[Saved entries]
-=-=-
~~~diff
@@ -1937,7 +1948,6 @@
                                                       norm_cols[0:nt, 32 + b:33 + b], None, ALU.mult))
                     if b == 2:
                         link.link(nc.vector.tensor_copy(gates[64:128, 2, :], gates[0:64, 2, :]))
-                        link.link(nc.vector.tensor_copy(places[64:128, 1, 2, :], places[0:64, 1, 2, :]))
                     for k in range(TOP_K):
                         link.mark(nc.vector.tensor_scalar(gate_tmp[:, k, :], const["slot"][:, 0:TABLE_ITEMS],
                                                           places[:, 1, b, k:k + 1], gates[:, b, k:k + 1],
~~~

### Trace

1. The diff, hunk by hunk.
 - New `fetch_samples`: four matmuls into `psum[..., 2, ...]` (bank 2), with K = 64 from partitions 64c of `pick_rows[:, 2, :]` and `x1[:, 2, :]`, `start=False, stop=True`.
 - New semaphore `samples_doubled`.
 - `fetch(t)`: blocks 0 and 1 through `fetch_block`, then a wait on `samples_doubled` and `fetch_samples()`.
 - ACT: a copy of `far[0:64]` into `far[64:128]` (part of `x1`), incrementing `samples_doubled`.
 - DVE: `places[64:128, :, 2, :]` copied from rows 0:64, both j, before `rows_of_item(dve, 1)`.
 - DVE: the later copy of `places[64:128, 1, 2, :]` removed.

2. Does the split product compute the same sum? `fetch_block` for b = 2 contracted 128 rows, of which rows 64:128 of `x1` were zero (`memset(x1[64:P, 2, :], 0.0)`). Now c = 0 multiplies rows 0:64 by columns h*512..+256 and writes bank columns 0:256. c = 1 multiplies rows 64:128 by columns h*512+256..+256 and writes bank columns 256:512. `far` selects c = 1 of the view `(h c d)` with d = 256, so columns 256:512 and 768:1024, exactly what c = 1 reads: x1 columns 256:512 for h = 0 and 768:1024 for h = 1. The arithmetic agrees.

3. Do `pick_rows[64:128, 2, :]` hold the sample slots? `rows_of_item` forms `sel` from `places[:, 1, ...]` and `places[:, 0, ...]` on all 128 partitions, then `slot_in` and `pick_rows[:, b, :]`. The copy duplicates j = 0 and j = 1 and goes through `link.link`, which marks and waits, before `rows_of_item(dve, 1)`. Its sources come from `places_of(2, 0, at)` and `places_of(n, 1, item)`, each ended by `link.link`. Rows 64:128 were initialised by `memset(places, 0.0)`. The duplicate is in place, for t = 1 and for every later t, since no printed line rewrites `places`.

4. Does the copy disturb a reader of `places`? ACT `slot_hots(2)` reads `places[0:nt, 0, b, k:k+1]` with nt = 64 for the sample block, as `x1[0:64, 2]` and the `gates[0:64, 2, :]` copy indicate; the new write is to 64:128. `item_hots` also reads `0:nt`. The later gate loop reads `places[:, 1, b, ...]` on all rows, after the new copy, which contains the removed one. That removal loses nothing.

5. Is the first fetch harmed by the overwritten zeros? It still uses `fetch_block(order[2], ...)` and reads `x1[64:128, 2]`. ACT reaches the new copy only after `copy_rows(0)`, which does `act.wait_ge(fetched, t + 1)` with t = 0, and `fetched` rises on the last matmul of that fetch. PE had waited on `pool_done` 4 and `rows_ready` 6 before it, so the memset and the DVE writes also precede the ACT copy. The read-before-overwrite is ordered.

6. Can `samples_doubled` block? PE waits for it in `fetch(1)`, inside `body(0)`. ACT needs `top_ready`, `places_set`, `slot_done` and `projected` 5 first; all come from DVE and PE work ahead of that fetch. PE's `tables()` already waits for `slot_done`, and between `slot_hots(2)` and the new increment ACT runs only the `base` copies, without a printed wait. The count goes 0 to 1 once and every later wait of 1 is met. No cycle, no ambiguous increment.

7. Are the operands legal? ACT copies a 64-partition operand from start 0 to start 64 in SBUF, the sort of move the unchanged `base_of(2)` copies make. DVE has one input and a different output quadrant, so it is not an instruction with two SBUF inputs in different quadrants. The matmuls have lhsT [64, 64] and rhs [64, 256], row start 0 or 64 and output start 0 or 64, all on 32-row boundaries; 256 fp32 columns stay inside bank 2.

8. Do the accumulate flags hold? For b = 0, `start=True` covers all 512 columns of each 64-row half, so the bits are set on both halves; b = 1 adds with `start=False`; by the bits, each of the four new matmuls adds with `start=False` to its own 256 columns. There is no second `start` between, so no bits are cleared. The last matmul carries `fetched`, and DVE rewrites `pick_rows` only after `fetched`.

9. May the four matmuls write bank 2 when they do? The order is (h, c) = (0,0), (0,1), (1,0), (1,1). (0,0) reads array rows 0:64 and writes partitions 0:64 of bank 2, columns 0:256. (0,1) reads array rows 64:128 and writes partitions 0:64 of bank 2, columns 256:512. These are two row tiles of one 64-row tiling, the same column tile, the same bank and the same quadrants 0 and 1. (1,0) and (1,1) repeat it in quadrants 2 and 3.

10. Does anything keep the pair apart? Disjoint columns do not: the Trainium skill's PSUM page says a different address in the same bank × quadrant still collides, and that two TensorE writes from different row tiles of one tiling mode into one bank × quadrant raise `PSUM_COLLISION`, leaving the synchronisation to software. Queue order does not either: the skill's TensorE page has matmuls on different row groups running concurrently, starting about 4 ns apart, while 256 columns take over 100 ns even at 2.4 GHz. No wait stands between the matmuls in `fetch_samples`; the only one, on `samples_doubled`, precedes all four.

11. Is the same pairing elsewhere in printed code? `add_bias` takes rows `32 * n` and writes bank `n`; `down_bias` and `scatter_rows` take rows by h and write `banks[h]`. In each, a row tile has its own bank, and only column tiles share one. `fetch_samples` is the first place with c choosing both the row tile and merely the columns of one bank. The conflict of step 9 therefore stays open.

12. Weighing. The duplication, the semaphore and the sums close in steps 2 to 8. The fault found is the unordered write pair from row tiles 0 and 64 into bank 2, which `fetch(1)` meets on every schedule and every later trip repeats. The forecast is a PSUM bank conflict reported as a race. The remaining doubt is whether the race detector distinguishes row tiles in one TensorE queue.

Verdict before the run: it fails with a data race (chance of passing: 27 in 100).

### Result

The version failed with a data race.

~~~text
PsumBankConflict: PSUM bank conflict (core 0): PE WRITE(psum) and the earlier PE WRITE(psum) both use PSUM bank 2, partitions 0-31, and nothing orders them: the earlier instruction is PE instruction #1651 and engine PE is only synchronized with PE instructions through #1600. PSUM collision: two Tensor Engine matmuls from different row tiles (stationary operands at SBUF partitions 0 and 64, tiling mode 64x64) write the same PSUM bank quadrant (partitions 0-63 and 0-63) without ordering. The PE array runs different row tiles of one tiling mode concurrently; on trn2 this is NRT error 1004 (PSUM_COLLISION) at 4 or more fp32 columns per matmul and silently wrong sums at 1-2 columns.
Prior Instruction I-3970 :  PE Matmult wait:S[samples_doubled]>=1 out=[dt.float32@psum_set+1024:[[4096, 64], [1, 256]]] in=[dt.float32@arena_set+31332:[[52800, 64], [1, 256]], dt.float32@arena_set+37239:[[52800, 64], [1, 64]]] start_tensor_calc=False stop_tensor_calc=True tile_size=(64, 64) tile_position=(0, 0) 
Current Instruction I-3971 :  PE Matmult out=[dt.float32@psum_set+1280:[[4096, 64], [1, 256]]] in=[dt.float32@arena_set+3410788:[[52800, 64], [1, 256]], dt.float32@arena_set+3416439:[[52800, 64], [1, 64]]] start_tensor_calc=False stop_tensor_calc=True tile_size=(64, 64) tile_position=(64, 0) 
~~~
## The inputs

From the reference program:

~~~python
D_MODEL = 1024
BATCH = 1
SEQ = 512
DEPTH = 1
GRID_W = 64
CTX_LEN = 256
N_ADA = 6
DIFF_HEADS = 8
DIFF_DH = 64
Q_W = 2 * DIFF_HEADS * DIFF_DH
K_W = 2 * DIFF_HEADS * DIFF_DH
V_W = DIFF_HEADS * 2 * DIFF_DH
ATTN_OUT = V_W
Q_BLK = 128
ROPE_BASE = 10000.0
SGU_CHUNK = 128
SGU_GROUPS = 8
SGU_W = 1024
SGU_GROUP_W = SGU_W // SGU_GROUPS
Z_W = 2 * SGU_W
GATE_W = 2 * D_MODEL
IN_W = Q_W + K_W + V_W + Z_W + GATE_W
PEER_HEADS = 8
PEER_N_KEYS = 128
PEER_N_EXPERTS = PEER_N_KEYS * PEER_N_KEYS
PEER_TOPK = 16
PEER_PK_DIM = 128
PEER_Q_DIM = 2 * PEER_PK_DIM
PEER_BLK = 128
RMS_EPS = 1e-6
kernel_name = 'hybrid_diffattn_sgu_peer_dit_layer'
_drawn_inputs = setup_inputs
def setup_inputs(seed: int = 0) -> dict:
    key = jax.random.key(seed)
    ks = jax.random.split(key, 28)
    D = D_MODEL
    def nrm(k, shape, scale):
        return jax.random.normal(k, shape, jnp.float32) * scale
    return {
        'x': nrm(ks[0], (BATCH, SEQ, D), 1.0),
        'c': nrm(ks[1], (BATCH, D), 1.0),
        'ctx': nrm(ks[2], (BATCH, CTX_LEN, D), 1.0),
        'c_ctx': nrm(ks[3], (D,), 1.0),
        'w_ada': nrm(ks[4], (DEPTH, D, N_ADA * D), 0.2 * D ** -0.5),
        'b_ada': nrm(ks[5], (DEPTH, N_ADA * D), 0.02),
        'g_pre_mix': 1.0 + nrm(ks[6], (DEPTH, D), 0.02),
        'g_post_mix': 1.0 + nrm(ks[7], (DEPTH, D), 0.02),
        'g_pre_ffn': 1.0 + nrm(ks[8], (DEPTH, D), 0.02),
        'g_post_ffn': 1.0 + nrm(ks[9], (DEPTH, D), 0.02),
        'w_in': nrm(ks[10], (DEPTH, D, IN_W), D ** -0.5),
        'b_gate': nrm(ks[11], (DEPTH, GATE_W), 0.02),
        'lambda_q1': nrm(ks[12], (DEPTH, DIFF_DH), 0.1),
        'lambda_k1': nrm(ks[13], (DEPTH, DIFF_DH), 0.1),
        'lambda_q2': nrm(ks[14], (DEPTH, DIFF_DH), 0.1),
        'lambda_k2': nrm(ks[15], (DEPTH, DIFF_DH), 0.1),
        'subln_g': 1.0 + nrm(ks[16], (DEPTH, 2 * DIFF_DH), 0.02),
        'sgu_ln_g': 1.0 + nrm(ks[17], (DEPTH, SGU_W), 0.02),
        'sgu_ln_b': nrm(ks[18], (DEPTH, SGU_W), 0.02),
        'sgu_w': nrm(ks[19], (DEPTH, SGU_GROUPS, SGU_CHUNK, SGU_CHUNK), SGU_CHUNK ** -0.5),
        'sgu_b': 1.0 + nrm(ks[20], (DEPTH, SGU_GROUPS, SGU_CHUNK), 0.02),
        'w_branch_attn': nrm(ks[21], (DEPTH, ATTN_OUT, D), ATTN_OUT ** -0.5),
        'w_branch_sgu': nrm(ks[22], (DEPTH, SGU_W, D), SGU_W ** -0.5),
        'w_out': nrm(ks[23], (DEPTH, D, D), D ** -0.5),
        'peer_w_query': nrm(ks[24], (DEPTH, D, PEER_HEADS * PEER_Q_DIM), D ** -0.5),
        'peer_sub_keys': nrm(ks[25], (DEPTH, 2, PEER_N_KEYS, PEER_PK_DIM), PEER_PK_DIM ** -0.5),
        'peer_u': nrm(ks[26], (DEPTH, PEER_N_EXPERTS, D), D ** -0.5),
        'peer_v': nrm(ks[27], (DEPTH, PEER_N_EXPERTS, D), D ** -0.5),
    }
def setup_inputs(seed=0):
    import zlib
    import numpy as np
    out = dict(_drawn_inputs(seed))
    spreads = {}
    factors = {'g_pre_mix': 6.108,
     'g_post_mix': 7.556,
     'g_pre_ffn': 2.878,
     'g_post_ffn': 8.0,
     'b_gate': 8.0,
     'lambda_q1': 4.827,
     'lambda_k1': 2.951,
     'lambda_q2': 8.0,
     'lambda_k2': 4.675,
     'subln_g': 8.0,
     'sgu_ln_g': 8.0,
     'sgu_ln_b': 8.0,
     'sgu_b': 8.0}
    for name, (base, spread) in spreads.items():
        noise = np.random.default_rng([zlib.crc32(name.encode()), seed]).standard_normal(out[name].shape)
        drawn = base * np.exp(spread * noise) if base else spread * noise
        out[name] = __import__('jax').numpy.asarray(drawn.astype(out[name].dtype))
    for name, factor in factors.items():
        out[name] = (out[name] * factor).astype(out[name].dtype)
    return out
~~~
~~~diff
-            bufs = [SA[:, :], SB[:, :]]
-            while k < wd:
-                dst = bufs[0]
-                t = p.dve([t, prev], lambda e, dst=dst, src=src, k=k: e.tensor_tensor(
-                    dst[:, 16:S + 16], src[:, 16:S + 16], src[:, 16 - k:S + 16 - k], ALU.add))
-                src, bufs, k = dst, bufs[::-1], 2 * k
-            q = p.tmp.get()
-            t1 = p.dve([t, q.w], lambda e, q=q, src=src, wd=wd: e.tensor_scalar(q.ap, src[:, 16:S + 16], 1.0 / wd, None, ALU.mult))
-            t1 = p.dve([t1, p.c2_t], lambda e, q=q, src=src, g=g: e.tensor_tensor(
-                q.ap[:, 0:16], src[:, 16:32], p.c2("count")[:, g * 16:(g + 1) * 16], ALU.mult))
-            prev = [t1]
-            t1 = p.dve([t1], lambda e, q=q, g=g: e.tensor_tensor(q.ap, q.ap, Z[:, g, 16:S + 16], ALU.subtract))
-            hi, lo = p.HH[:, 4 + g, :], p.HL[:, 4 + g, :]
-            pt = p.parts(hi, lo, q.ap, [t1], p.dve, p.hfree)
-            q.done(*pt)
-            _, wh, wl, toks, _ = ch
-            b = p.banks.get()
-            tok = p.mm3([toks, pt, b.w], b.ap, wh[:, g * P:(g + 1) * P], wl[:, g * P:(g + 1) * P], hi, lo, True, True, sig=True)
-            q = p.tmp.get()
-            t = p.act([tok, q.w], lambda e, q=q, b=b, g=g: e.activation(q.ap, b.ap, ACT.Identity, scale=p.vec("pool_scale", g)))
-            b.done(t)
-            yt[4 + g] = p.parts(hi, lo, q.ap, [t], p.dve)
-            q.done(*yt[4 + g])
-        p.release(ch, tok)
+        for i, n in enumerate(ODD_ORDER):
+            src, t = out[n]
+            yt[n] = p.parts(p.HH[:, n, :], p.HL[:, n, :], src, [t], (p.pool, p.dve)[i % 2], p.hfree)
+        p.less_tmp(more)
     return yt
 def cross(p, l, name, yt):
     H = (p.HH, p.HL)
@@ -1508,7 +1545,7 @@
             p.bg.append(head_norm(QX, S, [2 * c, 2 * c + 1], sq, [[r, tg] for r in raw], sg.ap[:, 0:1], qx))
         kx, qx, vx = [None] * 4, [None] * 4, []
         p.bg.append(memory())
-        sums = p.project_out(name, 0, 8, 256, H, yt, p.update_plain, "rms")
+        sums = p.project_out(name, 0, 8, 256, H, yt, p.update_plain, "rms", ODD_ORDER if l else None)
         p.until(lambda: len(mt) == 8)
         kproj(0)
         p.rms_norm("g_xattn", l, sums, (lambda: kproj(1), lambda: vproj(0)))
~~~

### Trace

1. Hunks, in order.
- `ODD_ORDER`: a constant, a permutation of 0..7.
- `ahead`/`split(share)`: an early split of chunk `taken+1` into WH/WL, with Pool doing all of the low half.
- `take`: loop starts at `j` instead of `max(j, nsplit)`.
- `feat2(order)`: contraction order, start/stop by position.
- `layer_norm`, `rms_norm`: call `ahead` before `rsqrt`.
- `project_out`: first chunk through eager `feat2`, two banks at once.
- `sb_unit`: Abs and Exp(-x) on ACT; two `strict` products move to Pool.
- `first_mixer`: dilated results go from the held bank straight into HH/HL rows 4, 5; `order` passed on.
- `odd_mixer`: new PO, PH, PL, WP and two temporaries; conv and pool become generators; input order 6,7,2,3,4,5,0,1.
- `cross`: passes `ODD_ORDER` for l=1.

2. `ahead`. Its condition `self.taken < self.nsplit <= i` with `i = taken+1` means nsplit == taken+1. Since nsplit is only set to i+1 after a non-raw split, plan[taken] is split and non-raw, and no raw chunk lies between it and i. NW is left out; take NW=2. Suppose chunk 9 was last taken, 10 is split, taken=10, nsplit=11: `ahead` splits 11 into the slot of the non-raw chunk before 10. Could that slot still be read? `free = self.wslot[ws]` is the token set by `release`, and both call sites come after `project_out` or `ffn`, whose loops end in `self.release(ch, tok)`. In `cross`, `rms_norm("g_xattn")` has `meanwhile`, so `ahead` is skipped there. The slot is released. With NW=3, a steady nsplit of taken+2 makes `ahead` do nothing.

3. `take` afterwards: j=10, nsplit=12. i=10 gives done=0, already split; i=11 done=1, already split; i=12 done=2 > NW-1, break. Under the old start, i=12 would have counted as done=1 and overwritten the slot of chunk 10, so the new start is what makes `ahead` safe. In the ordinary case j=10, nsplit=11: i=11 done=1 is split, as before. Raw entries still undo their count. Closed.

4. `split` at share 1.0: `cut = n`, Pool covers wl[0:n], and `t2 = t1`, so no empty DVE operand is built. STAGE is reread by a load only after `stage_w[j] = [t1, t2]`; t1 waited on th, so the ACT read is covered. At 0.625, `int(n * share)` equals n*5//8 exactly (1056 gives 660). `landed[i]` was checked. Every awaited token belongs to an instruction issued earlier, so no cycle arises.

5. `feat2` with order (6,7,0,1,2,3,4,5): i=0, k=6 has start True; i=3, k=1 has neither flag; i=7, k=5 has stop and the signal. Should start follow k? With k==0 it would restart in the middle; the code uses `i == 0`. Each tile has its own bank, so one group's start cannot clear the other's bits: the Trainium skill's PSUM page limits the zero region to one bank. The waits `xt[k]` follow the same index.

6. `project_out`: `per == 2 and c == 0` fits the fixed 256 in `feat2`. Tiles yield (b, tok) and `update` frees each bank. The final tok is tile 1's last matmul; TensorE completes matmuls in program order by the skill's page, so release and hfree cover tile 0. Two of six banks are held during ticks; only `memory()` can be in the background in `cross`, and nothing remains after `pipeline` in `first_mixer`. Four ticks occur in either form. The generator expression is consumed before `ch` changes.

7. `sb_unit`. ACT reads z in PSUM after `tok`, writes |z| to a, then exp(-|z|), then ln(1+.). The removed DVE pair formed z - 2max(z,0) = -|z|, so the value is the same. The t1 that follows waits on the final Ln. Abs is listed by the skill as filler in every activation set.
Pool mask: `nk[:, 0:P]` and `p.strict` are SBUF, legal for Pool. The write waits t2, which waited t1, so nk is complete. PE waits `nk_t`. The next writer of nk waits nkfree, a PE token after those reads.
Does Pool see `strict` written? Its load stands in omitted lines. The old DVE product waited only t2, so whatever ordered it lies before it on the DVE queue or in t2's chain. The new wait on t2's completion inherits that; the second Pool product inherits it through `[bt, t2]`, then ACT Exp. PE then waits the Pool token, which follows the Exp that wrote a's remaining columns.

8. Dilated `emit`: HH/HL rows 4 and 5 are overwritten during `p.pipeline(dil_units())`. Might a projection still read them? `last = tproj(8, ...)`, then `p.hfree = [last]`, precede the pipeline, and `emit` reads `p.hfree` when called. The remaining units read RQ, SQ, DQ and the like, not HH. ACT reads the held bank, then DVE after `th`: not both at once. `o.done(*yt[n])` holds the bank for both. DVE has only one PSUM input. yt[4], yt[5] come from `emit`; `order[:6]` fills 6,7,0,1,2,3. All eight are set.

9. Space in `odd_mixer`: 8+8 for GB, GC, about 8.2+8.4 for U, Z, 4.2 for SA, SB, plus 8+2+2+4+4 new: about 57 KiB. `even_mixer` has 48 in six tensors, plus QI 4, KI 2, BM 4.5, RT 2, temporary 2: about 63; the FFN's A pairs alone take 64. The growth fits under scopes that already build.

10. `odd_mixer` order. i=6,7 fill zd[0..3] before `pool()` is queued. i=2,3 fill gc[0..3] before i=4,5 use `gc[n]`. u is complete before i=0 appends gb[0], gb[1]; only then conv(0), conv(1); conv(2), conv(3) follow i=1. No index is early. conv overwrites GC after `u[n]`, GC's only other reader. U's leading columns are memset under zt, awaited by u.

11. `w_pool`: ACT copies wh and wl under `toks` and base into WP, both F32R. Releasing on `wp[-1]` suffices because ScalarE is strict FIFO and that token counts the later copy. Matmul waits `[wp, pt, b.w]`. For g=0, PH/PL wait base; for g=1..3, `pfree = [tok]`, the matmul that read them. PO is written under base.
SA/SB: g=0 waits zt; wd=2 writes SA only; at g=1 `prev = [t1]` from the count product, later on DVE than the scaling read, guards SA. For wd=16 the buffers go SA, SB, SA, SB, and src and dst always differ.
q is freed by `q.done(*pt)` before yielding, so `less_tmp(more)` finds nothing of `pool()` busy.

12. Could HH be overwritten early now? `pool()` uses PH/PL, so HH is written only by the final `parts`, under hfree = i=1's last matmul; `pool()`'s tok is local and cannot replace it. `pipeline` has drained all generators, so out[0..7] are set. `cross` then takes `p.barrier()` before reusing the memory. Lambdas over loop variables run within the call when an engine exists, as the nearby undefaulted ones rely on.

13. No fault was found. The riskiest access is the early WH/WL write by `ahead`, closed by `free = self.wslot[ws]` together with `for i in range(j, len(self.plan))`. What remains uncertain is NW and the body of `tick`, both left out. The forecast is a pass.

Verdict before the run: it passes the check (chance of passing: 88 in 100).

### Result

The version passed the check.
-=-=-
Your answer should consist of the lines from the line with "hold the sample" to the line with "4. Does the" above, repeated exactly, both ends included.

**SOLUTION TO THE EXERCISE**
3. Do `pick_rows[64:128, 2, :]` hold the sample slots? `rows_of_item` forms `sel` from `places[:, 1, ...]` and `places[:, 0, ...]` on all 128 partitions, then `slot_in` and `pick_rows[:, b, :]`. The copy duplicates j = 0 and j = 1 and goes through `link.link`, which marks and waits, before `rows_of_item(dve, 1)`. Its sources come from `places_of(2, 0, at)` and `places_of(n, 1, item)`, each ended by `link.link`. Rows 64:128 were initialised by `memset(places, 0.0)`. The duplicate is in place, for t = 1 and for every later t, since no printed line rewrites `places`.

4. Does the copy disturb a reader of `places`? ACT `slot_hots(2)` reads `places[0:nt, 0, b, k:k+1]` with nt = 64 for the sample block, as `x1[0:64, 2]` and the `gates[0:64, 2, :]` copy indicate; the new write is to 64:128. `item_hots` also reads `0:nt`. The later gate loop reads `places[:, 1, b, ...]` on all rows, after the new copy, which contains the removed one. That removal loses nothing.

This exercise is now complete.